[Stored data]
--------

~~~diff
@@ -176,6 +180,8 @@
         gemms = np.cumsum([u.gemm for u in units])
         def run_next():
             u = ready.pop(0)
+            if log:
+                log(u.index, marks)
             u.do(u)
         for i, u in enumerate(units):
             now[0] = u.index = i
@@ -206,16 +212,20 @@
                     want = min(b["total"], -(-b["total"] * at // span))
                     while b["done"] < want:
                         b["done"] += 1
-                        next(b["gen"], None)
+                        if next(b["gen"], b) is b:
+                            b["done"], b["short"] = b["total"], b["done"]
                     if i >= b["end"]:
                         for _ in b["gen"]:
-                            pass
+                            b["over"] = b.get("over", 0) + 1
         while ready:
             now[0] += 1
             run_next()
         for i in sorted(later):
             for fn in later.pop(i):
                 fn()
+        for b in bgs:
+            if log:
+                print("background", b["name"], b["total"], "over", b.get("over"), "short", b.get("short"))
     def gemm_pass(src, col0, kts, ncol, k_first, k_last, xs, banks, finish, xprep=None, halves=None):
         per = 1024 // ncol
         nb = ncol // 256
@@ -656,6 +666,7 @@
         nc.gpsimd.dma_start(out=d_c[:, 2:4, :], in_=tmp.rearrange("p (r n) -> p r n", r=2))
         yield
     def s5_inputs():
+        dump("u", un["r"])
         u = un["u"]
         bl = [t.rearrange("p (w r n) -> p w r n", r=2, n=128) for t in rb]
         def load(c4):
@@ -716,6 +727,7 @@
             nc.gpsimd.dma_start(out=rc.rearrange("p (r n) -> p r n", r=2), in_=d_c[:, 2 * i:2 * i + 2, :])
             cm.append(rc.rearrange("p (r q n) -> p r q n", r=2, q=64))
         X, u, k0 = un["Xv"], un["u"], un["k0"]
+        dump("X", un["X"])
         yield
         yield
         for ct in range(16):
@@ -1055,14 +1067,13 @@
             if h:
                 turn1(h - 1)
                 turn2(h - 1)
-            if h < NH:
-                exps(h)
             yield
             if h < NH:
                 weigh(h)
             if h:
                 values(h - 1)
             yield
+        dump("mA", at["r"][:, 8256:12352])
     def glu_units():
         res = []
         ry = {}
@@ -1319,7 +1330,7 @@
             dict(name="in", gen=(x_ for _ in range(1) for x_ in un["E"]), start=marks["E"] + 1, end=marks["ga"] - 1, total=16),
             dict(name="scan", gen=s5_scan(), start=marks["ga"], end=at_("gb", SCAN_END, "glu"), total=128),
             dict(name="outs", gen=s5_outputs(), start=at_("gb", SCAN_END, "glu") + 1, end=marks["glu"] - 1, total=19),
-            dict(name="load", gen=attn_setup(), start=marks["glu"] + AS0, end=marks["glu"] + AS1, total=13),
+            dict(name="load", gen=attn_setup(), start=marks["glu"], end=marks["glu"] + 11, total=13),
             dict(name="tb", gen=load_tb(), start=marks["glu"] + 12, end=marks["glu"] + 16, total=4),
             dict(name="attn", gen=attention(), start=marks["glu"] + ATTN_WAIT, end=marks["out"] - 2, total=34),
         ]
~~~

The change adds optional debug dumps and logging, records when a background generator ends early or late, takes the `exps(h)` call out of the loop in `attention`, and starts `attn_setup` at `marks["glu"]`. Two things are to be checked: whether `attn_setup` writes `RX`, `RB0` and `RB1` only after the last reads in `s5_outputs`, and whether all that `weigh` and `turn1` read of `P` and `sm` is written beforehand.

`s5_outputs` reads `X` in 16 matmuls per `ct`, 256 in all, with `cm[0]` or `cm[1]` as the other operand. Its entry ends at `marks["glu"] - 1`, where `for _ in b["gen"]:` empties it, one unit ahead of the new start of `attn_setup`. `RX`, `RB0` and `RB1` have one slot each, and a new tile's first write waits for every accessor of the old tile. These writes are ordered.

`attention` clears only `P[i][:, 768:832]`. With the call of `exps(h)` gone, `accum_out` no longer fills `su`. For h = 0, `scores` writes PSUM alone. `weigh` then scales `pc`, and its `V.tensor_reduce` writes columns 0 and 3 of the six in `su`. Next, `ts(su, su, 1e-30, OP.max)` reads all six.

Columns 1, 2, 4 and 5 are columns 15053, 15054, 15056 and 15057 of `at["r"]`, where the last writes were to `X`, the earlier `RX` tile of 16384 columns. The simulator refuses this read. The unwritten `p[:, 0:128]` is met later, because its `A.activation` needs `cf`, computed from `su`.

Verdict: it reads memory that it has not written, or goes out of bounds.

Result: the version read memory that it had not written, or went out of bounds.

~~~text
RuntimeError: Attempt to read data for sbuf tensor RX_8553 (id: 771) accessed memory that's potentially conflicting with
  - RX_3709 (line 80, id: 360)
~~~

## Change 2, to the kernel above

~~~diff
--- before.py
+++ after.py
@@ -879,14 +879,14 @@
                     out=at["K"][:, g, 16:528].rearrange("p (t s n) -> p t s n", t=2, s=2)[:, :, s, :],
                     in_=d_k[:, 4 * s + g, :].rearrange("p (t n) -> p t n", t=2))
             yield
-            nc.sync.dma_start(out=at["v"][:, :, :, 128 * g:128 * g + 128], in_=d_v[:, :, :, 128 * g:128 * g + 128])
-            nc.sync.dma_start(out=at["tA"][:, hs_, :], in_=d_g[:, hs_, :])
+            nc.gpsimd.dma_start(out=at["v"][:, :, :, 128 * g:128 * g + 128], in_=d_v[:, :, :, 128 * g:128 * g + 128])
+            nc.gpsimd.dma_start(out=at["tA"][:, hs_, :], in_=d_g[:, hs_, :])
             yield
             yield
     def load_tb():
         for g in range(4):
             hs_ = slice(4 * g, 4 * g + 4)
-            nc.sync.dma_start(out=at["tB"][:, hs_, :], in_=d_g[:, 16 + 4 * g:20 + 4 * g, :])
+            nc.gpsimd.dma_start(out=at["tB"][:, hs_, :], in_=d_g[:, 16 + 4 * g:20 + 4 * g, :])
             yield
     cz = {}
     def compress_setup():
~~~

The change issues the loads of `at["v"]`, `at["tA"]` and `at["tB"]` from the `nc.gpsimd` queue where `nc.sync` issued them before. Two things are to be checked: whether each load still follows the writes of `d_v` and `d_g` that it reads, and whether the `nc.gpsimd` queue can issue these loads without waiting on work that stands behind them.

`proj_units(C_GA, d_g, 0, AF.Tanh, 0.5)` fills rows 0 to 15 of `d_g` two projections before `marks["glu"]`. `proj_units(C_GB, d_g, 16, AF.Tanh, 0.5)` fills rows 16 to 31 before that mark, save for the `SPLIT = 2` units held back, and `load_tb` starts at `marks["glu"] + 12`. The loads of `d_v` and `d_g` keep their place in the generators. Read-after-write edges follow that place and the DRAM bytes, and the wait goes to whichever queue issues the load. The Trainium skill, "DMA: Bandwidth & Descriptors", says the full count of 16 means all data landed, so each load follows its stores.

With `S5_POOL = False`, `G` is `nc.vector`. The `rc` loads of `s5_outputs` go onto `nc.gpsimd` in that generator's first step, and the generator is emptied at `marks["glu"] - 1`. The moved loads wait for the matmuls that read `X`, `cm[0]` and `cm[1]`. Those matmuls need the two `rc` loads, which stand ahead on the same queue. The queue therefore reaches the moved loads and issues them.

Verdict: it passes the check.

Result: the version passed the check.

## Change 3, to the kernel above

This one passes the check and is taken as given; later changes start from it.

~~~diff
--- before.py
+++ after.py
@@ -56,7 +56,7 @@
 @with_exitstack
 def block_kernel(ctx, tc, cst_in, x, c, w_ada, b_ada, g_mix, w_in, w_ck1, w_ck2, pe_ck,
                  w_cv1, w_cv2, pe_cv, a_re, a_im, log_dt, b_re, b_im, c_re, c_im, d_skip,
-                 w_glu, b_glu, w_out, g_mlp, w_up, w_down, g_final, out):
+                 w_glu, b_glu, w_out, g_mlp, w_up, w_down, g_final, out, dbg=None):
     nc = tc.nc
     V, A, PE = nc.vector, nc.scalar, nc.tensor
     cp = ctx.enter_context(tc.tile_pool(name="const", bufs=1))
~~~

--------

Please copy every line of the records above in which "ends" appears.

RESPONSE BOX:
The change adds optional debug dumps and logging, records when a background generator ends early or late, takes the `exps(h)` call out of the loop in `attention`, and starts `attn_setup` at `marks["glu"]`. Two things are to be checked: whether `attn_setup` writes `RX`, `RB0` and `RB1` only after the last reads in `s5_outputs`, and whether all that `weigh` and `turn1` read of `P` and `sm` is written beforehand.
`s5_outputs` reads `X` in 16 matmuls per `ct`, 256 in all, with `cm[0]` or `cm[1]` as the other operand. Its entry ends at `marks["glu"] - 1`, where `for _ in b["gen"]:` empties it, one unit ahead of the new start of `attn_setup`. `RX`, `RB0` and `RB1` have one slot each, and a new tile's first write waits for every accessor of the old tile. These writes are ordered.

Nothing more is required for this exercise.